> **TASK**
Of the records that follow, copy only the lines from the line containing "wq[1])] + list(zip(G[4:], wg_[4:]))" to the line containing "parts, _ in first_half]))", both included, exactly as written.

> **TASK MATERIAL**

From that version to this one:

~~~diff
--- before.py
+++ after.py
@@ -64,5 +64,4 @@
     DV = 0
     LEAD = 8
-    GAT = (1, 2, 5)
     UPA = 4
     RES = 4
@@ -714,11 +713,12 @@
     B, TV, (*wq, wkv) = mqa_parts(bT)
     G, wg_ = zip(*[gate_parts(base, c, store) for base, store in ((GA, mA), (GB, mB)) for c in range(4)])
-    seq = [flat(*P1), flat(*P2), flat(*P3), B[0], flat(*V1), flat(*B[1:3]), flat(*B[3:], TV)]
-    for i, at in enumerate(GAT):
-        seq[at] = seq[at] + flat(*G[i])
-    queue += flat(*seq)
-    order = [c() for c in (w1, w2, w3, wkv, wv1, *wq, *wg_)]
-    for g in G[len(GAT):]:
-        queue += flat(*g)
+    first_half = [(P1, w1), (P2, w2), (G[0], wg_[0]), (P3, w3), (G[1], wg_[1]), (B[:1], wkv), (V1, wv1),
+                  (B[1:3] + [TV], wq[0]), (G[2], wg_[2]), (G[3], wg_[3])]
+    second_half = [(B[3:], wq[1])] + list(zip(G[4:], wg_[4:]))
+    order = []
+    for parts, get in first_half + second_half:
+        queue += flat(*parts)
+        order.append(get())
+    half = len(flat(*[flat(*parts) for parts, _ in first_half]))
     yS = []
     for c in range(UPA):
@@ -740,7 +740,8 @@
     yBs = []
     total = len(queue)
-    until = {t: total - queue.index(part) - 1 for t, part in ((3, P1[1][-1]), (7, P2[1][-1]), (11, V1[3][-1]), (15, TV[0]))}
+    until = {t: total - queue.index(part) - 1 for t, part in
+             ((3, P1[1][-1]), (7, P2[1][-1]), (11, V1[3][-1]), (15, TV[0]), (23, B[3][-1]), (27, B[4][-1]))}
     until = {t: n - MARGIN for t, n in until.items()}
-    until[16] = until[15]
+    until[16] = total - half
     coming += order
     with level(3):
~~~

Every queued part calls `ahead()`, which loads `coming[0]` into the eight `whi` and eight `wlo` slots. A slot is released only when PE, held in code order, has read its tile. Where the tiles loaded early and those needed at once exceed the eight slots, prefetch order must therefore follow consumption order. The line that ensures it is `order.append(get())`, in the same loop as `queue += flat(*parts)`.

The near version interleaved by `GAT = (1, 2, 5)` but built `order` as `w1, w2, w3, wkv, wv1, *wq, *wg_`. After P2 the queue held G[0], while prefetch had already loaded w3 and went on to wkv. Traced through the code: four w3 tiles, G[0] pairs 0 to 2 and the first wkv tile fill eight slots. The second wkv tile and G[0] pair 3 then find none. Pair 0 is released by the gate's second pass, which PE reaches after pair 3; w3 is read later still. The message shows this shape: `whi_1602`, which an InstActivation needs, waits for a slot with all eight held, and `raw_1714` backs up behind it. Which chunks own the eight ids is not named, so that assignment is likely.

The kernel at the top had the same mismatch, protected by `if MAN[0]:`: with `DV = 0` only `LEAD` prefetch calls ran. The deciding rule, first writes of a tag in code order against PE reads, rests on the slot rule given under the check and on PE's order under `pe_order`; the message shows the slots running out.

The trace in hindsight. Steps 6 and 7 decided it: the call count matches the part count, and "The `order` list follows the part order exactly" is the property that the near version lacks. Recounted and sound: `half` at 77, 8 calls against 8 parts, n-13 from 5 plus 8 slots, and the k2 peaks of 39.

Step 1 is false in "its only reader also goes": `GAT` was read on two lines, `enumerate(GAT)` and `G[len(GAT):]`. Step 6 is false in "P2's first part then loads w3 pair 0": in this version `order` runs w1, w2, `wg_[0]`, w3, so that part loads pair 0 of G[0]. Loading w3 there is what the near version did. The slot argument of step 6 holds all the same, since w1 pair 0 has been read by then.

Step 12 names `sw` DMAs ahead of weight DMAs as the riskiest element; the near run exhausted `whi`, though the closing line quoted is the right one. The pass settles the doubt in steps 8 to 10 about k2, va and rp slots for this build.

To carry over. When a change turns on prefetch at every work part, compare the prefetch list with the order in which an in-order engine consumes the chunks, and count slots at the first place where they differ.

> **TASK ANSWER**
+    second_half = [(B[3:], wq[1])] + list(zip(G[4:], wg_[4:]))
+    order = []
+    for parts, get in first_half + second_half:
+        queue += flat(*parts)
+        order.append(get())
+    half = len(flat(*[flat(*parts) for parts, _ in first_half]))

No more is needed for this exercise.